Task requirements:
Within the listing below, tally the lines where the word "needs" appears, and answer with nothing but the tally.
▼
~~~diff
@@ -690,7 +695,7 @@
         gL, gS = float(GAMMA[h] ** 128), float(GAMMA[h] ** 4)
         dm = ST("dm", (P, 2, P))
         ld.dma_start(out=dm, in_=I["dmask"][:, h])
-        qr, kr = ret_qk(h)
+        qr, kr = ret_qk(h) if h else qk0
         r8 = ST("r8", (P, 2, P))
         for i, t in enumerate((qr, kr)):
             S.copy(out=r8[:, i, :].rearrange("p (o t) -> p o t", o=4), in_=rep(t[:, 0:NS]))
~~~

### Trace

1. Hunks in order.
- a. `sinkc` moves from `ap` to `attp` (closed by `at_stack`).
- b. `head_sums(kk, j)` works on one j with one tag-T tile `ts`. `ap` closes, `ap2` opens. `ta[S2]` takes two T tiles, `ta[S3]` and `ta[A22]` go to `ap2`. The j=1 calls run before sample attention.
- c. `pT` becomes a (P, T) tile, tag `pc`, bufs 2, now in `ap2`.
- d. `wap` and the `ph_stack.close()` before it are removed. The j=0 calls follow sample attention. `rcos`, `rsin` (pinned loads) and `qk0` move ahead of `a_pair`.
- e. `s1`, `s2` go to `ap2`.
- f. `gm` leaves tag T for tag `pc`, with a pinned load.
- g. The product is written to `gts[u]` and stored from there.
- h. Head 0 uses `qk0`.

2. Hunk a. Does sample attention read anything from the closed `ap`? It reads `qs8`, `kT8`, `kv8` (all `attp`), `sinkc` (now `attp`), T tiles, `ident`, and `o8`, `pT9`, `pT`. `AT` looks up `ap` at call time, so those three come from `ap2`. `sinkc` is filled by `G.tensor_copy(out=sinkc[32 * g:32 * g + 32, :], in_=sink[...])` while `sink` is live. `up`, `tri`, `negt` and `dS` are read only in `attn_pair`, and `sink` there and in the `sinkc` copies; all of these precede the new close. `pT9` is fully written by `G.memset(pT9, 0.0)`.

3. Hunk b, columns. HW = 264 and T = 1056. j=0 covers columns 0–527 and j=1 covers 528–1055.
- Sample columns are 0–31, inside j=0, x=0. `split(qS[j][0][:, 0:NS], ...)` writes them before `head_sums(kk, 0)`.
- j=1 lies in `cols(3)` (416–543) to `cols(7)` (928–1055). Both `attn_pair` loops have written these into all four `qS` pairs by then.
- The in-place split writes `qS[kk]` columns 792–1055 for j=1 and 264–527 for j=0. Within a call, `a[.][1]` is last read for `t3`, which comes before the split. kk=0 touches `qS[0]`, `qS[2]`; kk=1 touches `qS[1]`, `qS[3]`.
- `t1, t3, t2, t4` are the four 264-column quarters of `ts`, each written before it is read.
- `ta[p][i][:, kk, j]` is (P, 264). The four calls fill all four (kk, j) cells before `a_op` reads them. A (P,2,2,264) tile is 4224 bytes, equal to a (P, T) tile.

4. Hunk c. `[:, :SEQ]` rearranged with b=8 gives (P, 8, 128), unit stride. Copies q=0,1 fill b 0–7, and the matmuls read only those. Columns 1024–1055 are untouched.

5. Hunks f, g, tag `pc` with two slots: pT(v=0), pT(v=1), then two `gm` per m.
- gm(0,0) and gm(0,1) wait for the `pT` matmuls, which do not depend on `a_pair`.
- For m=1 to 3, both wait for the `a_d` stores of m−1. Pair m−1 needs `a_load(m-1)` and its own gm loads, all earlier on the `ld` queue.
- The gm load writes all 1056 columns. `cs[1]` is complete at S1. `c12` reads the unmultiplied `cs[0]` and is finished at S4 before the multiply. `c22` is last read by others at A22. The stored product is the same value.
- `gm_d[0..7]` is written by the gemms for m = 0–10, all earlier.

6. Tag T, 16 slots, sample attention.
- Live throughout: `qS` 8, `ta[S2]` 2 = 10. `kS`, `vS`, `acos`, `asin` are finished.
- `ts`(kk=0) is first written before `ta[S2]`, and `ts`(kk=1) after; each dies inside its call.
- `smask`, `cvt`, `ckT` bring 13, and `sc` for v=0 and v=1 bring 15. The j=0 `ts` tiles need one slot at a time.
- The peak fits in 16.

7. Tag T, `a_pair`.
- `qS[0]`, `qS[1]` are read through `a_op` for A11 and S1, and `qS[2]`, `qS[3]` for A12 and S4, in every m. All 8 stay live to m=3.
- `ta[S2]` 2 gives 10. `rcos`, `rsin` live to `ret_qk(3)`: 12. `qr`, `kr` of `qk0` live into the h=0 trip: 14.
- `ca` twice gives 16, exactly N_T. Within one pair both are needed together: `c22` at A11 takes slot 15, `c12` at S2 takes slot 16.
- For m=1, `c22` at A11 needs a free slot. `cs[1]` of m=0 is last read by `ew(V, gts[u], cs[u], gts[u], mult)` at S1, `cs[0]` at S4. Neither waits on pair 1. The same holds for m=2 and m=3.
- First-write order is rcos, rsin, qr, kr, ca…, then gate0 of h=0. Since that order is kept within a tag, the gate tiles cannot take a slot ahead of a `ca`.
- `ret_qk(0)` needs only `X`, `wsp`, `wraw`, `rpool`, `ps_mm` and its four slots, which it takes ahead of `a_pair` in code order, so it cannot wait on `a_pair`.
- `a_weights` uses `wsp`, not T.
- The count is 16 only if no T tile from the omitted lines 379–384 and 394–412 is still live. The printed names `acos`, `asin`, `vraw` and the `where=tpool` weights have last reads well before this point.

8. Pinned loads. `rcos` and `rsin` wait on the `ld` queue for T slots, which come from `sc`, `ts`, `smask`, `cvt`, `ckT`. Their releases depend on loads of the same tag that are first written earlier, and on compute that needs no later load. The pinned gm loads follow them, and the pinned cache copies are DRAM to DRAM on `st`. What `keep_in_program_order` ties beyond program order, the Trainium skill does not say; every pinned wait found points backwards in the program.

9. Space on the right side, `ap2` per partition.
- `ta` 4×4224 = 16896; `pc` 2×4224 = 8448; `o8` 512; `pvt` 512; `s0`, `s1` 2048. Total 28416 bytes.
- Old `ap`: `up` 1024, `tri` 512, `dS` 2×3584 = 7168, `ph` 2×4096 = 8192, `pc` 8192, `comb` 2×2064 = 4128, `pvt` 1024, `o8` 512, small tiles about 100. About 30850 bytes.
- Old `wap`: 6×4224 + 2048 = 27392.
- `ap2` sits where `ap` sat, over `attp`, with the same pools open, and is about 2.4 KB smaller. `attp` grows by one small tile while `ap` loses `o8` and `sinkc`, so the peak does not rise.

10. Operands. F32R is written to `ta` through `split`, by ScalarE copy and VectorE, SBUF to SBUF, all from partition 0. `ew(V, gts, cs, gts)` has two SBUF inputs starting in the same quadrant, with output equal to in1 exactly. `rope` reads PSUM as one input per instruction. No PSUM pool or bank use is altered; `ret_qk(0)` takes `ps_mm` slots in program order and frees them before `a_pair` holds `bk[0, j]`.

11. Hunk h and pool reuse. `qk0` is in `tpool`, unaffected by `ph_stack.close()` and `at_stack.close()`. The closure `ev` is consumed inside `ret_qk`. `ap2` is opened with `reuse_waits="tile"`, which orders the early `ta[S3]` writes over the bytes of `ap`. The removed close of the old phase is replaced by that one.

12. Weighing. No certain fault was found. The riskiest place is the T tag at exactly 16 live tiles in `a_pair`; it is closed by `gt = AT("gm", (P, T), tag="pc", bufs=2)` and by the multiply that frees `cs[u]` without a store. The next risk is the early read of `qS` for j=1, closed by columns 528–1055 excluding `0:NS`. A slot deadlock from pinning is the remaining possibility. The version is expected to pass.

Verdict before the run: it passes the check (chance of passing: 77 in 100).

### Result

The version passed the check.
▲
▼
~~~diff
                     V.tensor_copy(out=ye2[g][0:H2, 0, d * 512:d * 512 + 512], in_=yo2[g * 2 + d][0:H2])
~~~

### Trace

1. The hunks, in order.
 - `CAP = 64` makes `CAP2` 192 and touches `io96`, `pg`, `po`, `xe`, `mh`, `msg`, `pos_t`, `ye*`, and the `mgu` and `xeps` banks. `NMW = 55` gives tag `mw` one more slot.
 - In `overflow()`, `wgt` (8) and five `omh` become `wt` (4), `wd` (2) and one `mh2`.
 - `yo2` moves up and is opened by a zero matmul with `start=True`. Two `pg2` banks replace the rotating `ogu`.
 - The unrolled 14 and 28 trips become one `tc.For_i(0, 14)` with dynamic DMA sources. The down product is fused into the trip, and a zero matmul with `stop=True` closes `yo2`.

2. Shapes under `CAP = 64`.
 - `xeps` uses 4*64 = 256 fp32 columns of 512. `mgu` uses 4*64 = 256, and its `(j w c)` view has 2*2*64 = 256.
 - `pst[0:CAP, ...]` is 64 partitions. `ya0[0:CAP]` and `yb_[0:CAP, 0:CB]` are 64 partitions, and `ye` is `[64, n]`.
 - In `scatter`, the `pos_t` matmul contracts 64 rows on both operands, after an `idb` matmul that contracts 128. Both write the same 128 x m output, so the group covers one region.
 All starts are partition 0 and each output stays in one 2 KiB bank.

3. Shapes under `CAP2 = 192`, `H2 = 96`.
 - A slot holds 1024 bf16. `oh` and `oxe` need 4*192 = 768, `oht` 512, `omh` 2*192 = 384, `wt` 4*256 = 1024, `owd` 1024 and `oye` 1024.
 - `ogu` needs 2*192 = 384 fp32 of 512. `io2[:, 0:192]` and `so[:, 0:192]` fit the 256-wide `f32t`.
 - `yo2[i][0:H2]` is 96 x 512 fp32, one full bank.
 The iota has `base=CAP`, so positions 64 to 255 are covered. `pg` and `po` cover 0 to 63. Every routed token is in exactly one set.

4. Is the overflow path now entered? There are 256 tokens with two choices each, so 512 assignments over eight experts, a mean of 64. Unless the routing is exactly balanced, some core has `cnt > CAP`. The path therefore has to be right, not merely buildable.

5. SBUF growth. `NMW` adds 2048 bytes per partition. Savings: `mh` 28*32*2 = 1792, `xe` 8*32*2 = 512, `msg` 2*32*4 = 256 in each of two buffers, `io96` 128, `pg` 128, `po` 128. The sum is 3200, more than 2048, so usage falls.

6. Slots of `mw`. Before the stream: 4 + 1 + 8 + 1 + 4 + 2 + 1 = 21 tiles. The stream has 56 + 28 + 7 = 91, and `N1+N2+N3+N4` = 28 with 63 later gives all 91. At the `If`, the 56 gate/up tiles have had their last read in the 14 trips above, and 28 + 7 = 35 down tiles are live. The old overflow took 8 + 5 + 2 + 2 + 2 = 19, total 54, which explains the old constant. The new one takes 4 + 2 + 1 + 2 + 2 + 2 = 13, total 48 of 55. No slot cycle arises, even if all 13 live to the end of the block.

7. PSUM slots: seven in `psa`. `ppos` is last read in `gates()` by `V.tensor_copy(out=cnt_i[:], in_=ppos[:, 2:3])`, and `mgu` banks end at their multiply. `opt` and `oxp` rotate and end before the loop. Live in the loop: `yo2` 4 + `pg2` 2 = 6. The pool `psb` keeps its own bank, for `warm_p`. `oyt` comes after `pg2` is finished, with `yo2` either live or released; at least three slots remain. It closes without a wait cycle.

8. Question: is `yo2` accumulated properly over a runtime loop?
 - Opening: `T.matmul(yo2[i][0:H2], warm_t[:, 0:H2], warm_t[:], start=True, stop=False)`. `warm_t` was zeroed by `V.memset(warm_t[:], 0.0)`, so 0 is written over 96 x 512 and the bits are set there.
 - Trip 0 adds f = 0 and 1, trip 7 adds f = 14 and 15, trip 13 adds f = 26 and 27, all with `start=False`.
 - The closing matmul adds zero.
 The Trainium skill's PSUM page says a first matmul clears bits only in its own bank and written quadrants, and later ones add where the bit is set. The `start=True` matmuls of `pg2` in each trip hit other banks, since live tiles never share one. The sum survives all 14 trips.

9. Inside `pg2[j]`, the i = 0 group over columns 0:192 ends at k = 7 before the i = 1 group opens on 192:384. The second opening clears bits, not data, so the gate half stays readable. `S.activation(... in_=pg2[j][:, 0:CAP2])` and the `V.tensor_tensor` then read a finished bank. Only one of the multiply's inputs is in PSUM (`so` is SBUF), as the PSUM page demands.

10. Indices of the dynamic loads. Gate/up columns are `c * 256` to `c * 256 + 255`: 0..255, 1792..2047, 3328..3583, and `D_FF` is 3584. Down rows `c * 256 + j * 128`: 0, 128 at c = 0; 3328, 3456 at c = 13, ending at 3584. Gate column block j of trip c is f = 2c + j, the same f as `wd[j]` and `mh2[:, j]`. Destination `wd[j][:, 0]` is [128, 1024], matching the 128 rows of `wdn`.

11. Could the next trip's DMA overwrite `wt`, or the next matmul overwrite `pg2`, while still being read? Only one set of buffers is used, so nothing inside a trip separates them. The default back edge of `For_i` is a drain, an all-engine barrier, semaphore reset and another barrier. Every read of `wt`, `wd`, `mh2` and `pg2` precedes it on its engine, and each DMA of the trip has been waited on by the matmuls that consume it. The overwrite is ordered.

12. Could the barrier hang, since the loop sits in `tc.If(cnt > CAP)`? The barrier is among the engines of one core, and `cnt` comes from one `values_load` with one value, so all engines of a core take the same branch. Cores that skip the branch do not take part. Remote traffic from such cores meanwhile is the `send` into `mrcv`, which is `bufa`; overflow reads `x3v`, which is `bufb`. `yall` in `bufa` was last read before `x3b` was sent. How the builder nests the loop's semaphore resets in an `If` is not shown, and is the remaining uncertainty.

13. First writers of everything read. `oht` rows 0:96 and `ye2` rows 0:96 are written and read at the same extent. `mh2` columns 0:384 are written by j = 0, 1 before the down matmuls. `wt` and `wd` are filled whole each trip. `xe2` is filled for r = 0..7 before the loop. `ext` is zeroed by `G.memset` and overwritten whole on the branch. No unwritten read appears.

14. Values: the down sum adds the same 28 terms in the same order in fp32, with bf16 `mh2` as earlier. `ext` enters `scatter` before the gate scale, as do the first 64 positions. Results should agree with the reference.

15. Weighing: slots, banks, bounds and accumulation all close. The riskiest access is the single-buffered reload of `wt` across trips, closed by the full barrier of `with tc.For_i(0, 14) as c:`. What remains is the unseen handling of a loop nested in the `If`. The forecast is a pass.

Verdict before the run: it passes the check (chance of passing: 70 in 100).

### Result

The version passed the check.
▲
Completed exercise:
5